* [Supplied records]:
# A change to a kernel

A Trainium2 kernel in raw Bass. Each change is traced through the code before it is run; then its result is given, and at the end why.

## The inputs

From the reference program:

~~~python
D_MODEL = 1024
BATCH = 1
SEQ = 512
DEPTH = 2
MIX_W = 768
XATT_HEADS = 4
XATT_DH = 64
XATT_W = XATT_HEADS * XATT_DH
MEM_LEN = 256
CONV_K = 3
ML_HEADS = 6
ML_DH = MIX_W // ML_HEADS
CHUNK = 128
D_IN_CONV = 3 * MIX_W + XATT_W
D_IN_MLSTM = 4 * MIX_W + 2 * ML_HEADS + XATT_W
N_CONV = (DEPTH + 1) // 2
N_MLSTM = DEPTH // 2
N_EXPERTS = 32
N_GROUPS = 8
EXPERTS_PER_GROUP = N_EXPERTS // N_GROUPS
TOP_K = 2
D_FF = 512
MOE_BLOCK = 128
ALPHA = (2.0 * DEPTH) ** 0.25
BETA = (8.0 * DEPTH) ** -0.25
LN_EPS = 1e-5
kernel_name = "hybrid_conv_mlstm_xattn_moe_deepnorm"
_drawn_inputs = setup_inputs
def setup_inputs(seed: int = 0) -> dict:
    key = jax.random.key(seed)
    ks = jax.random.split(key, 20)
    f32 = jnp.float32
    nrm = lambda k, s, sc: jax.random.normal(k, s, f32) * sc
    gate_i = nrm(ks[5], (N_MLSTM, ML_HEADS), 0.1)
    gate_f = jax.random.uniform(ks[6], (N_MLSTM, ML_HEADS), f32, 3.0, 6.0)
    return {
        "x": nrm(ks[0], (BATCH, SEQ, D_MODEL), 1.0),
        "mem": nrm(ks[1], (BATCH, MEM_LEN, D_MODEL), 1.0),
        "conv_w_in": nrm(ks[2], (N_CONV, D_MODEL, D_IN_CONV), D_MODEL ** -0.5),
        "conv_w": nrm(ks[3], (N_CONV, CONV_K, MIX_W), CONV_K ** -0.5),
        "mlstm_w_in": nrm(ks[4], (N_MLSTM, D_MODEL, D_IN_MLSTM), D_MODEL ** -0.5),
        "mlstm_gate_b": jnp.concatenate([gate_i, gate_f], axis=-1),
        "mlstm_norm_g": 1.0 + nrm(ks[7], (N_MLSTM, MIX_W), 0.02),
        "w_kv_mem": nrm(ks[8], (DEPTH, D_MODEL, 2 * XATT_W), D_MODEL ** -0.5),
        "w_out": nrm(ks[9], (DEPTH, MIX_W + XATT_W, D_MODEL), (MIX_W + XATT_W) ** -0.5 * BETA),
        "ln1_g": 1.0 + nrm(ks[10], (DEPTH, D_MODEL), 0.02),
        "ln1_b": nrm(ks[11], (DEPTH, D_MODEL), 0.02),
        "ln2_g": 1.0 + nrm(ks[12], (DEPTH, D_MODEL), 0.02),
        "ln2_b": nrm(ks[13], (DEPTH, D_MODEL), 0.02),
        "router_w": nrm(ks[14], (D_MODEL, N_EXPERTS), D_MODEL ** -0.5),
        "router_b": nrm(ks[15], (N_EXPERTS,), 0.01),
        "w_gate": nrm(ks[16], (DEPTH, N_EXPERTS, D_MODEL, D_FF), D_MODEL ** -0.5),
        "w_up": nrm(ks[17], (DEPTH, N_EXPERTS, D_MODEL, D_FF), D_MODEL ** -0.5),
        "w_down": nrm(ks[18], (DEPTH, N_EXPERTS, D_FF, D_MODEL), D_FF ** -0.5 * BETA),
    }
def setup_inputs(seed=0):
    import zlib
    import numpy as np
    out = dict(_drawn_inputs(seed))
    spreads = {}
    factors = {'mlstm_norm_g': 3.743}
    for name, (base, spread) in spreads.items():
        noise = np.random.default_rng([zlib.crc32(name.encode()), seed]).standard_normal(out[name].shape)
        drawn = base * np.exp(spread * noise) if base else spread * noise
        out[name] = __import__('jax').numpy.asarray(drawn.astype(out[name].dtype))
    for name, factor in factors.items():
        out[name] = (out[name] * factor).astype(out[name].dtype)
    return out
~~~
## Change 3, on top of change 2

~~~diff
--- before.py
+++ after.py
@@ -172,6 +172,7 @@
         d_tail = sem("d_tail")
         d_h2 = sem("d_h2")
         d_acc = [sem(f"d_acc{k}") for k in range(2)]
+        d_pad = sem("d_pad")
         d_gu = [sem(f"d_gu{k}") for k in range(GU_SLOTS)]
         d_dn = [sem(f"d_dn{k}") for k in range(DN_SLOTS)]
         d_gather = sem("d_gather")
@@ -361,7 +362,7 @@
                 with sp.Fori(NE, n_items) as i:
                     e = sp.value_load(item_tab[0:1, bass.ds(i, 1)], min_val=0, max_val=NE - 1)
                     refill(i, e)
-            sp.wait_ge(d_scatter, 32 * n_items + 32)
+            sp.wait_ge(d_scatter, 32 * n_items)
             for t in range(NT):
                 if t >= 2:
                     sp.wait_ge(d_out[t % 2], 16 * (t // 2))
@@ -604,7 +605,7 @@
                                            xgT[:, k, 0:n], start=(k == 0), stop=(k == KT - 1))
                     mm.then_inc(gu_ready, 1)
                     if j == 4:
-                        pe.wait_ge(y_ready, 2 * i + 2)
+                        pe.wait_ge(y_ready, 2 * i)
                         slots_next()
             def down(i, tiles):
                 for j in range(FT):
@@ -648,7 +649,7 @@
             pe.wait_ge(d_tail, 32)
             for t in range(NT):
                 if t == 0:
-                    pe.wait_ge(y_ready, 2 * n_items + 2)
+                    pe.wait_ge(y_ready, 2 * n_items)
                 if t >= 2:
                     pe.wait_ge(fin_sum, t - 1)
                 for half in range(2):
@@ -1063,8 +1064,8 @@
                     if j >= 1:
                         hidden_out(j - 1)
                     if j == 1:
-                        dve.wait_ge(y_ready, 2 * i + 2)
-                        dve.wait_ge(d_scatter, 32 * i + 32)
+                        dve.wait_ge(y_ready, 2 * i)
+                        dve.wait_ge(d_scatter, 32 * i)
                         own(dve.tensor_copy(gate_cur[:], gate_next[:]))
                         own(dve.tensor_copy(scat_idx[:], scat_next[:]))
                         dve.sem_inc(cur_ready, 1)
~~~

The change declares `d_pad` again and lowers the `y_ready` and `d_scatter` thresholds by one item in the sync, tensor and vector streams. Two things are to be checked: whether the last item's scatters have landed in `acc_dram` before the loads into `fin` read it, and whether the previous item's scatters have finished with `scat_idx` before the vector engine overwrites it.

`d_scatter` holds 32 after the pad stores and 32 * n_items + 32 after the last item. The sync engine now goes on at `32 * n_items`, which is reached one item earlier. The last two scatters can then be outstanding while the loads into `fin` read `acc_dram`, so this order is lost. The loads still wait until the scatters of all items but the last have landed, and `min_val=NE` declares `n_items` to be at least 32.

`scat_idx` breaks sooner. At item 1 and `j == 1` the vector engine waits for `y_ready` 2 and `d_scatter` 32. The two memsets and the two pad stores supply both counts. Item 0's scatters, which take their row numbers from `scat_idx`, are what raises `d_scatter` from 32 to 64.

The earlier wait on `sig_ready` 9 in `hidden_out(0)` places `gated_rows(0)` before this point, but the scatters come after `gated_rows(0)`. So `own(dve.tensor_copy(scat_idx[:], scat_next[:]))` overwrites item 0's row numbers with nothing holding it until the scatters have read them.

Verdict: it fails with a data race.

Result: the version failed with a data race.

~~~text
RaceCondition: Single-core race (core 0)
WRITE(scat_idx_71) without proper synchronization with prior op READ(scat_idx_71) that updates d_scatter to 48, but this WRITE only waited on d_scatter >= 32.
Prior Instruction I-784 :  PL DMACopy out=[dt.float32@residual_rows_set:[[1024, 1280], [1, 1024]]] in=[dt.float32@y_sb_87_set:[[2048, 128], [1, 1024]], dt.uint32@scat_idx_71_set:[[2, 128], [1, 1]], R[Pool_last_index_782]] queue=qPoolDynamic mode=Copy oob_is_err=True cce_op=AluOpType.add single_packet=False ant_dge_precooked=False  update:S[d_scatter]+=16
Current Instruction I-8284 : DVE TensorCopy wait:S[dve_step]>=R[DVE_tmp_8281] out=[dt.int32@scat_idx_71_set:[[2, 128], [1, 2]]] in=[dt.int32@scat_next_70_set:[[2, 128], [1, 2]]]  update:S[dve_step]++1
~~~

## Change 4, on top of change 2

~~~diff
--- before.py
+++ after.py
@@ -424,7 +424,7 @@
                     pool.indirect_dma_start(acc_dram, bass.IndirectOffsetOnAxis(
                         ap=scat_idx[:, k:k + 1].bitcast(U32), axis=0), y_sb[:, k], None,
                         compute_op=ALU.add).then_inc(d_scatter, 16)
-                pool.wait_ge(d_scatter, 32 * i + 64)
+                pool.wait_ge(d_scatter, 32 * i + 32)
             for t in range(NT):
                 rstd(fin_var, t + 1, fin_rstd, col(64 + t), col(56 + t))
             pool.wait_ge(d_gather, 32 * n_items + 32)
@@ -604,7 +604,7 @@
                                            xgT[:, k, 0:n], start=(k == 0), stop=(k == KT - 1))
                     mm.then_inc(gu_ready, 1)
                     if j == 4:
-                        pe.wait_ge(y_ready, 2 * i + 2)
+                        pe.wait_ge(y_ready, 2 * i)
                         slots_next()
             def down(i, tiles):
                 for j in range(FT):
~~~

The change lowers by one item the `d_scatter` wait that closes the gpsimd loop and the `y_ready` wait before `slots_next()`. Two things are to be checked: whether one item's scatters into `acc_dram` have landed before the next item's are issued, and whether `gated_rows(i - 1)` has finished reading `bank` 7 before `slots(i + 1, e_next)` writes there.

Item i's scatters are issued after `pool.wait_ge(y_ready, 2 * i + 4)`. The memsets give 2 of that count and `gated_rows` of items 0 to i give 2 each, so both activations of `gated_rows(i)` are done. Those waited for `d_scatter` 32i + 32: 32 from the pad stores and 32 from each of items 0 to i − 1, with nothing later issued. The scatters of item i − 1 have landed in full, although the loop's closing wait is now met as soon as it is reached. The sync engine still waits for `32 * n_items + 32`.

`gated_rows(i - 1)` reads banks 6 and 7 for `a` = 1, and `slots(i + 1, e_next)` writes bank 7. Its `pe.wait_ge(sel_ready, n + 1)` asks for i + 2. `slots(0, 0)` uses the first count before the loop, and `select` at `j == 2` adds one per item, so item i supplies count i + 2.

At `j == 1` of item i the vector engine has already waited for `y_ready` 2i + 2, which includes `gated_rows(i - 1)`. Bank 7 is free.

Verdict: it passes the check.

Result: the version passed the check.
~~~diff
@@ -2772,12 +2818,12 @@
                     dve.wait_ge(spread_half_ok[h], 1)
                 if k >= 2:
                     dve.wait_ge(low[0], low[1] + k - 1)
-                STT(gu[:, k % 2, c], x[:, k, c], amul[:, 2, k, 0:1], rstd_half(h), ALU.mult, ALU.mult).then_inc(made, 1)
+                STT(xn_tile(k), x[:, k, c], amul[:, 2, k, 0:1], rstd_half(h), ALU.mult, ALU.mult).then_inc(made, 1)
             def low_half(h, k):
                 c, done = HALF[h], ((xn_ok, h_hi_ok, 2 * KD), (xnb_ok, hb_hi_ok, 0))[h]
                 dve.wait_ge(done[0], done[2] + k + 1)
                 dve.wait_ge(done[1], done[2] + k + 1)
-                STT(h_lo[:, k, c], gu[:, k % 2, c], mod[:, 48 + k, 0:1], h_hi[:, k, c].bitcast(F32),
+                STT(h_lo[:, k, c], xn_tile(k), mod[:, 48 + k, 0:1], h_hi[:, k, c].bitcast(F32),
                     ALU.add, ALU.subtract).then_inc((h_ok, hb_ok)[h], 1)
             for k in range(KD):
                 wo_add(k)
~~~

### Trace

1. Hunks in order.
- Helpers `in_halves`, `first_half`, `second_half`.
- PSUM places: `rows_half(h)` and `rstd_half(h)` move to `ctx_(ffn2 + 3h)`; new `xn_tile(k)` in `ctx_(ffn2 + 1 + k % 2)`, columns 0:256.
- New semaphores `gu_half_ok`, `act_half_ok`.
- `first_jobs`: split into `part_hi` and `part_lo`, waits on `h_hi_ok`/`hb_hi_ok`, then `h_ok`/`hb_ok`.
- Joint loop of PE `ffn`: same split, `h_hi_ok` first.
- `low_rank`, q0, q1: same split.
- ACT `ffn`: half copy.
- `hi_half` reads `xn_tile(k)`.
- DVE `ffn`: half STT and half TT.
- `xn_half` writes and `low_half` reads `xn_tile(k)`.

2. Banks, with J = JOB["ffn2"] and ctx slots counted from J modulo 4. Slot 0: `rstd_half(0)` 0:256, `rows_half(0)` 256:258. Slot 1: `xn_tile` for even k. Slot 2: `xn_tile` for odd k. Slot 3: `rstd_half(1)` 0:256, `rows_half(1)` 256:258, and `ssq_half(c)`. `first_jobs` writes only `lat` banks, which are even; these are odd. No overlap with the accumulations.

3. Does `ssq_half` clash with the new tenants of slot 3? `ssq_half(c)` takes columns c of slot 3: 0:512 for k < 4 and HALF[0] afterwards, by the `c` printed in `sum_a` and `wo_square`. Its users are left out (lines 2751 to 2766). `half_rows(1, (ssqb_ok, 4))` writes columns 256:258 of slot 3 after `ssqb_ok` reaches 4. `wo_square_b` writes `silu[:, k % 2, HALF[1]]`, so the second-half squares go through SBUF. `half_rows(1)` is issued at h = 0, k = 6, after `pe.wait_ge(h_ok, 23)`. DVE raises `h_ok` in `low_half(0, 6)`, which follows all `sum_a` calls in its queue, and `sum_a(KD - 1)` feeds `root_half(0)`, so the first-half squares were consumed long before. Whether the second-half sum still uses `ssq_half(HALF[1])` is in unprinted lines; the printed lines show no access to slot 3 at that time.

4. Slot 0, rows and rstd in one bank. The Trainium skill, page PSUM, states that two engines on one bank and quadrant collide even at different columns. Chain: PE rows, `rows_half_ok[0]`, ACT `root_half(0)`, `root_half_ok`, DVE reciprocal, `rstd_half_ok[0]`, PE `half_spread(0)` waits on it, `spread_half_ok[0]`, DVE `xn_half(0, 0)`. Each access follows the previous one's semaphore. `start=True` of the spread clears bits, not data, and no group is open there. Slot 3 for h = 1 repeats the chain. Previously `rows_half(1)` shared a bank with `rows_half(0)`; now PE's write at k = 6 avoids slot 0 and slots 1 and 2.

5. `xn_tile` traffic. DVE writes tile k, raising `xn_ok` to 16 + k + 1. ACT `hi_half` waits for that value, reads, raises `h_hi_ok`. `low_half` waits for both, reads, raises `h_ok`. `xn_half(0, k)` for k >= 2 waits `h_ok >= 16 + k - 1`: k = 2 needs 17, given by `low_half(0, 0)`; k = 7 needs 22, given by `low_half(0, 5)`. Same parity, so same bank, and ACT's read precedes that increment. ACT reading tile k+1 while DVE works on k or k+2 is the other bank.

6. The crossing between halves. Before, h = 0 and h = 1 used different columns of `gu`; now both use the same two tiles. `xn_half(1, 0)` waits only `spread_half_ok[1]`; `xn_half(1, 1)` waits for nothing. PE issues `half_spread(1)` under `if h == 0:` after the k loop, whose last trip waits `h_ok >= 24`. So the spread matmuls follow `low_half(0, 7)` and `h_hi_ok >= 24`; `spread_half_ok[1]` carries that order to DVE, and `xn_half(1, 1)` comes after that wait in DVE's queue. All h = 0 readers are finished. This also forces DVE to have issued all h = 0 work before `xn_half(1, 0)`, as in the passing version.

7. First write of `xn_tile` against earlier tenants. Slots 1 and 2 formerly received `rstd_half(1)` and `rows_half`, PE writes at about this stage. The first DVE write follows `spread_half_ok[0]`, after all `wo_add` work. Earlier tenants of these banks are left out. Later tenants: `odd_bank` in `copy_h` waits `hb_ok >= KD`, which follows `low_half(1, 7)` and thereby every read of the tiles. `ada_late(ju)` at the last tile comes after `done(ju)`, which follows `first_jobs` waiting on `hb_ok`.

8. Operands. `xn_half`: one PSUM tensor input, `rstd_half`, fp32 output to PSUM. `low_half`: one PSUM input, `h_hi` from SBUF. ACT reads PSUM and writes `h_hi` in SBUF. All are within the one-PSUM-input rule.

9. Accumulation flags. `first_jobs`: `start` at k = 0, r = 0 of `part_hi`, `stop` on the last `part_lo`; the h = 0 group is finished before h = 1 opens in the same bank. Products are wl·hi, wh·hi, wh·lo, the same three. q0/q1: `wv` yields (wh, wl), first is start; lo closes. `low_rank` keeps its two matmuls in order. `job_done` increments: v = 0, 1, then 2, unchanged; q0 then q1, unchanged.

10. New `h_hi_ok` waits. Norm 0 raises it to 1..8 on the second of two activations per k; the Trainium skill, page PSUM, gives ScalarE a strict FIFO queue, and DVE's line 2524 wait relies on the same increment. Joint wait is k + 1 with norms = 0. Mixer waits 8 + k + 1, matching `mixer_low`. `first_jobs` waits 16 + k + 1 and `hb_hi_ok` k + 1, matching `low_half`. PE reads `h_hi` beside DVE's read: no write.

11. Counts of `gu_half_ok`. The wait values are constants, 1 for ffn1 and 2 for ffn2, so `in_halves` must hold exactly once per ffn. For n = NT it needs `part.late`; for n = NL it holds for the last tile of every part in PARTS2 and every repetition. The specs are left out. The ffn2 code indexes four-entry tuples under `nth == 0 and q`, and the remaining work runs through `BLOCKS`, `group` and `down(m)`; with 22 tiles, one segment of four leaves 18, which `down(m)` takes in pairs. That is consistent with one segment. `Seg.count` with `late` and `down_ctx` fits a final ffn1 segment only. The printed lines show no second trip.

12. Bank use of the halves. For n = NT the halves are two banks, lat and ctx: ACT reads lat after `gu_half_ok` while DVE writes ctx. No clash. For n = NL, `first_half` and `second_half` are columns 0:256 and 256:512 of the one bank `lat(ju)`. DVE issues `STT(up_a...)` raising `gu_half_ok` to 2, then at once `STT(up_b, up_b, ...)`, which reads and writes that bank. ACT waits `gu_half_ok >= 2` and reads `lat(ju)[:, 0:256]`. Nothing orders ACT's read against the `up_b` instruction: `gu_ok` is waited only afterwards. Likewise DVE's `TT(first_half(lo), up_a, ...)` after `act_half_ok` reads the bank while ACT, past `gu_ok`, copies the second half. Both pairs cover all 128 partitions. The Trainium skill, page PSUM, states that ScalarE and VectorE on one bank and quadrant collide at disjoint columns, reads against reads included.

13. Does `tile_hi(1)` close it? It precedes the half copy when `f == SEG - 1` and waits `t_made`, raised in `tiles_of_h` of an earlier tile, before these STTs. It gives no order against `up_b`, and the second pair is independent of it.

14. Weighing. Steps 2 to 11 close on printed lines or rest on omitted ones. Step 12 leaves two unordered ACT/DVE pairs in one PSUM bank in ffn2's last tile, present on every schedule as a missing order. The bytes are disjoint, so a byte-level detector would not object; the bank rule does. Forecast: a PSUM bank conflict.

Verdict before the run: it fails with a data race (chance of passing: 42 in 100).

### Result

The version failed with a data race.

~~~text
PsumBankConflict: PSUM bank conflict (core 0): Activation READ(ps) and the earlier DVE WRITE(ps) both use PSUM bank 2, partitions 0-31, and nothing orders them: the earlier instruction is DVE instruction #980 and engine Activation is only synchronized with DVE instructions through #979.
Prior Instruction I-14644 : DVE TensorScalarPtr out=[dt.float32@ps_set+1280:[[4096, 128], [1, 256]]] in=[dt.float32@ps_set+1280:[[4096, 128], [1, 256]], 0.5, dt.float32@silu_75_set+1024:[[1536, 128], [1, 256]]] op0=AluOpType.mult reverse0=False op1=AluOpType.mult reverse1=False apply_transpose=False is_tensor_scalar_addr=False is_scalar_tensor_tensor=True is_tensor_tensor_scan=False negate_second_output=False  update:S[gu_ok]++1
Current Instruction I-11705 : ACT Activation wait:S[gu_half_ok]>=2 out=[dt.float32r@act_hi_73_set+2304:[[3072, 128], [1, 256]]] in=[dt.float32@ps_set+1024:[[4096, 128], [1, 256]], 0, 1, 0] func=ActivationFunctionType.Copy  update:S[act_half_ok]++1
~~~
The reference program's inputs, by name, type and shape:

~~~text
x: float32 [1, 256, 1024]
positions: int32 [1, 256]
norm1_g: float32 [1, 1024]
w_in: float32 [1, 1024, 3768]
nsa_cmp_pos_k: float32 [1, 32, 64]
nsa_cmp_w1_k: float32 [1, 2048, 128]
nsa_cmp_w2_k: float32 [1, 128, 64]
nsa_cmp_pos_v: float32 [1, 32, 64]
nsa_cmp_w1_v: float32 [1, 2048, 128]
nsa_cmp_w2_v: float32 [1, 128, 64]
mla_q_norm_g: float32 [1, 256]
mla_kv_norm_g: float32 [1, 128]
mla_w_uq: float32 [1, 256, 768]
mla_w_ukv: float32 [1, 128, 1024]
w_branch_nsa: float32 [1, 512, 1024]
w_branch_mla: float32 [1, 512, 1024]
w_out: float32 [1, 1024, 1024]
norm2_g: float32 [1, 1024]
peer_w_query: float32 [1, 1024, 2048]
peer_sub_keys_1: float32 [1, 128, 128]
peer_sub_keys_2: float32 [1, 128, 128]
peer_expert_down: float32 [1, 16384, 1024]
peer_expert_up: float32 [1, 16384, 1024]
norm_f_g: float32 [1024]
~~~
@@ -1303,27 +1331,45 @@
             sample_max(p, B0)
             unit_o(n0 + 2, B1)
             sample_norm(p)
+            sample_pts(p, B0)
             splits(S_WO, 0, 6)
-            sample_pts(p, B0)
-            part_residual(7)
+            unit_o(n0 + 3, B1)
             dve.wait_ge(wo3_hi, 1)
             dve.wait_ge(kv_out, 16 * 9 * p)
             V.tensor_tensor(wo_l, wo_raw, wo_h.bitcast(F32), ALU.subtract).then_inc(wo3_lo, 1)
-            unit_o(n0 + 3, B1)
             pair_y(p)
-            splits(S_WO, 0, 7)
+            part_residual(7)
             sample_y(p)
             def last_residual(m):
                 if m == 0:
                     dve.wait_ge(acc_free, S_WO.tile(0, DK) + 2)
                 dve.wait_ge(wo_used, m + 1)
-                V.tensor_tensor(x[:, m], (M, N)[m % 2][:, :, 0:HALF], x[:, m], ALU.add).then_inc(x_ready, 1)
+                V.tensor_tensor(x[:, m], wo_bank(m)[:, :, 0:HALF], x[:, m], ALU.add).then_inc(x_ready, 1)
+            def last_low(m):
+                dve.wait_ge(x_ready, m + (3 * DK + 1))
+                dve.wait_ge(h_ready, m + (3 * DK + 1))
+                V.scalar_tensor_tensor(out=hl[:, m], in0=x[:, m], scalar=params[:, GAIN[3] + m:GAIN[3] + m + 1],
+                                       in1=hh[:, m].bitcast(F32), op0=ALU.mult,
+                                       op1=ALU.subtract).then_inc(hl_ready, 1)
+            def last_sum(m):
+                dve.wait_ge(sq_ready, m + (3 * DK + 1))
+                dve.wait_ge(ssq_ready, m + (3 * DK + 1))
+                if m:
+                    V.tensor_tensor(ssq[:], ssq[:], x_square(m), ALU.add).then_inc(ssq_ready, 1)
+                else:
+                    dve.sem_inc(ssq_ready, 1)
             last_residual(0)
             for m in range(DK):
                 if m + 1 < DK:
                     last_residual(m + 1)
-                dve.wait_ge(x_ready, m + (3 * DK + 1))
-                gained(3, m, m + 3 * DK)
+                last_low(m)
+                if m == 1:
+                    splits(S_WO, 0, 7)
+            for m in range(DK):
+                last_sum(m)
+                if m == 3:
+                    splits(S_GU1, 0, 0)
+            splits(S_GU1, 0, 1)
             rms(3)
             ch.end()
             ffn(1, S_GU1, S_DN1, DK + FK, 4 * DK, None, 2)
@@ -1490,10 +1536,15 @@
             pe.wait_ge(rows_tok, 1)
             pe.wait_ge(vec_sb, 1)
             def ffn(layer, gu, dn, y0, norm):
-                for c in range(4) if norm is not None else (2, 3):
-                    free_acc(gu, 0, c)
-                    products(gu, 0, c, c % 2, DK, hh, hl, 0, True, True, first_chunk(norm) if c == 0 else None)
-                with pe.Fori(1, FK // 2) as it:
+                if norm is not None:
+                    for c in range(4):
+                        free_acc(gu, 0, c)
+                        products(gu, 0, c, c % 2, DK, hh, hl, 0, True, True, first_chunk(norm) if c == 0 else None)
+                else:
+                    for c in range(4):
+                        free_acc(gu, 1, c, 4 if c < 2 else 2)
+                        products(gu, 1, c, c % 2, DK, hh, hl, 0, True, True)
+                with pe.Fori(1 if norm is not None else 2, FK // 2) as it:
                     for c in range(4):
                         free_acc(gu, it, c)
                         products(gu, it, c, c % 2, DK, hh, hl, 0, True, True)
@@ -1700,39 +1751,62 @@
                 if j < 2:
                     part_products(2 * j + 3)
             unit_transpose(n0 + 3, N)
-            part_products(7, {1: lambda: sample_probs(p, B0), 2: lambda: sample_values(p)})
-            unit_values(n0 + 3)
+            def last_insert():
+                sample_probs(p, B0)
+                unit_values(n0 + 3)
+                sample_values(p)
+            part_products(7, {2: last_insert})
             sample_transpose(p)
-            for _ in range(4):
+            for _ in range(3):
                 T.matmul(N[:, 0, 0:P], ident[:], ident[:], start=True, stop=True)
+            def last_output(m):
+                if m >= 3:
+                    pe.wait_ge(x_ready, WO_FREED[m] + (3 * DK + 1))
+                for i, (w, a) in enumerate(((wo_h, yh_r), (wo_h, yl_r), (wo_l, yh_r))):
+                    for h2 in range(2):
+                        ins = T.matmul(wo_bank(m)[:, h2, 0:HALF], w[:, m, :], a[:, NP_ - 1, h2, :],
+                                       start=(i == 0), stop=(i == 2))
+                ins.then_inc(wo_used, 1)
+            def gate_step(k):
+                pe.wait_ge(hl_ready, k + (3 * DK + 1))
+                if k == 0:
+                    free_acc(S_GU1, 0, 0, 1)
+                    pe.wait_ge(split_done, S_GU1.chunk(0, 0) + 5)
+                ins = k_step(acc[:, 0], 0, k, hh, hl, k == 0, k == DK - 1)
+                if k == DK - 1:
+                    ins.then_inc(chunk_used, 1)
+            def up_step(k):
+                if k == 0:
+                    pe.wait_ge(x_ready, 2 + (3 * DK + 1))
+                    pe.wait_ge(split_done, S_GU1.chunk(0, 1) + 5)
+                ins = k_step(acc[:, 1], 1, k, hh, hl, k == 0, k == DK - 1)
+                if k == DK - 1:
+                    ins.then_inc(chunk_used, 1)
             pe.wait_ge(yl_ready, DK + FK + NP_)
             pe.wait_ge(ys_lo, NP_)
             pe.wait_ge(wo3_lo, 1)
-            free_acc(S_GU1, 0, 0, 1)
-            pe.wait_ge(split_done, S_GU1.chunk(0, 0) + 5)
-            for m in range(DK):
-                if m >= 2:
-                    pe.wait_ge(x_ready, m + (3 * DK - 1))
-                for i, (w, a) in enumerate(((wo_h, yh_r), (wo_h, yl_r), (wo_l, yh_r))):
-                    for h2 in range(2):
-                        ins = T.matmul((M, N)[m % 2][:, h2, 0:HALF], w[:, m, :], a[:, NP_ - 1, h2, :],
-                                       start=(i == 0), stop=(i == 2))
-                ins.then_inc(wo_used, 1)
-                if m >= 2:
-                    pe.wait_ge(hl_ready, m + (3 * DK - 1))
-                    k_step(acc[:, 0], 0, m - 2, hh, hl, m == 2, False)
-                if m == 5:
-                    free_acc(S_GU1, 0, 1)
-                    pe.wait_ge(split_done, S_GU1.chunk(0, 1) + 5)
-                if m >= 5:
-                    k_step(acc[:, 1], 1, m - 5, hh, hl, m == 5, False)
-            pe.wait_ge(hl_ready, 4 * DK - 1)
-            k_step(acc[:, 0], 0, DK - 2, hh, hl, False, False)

* [What is needed]:
Copy out the range of lines above starting at the line with "PsumBankConflict: PSUM bank" and ending at the line with "Current Instruction I-11705", exactly and including both.

* [Result of the task]:
PsumBankConflict: PSUM bank conflict (core 0): Activation READ(ps) and the earlier DVE WRITE(ps) both use PSUM bank 2, partitions 0-31, and nothing orders them: the earlier instruction is DVE instruction #980 and engine Activation is only synchronized with DVE instructions through #979.
Prior Instruction I-14644 : DVE TensorScalarPtr out=[dt.float32@ps_set+1280:[[4096, 128], [1, 256]]] in=[dt.float32@ps_set+1280:[[4096, 128], [1, 256]], 0.5, dt.float32@silu_75_set+1024:[[1536, 128], [1, 256]]] op0=AluOpType.mult reverse0=False op1=AluOpType.mult reverse1=False apply_transpose=False is_tensor_scalar_addr=False is_scalar_tensor_tensor=True is_tensor_tensor_scan=False negate_second_output=False  update:S[gu_ok]++1
Current Instruction I-11705 : ACT Activation wait:S[gu_half_ok]>=2 out=[dt.float32r@act_hi_73_set+2304:[[3072, 128], [1, 256]]] in=[dt.float32@ps_set+1024:[[4096, 128], [1, 256]], 0, 1, 0] func=ActivationFunctionType.Copy  update:S[act_half_ok]++1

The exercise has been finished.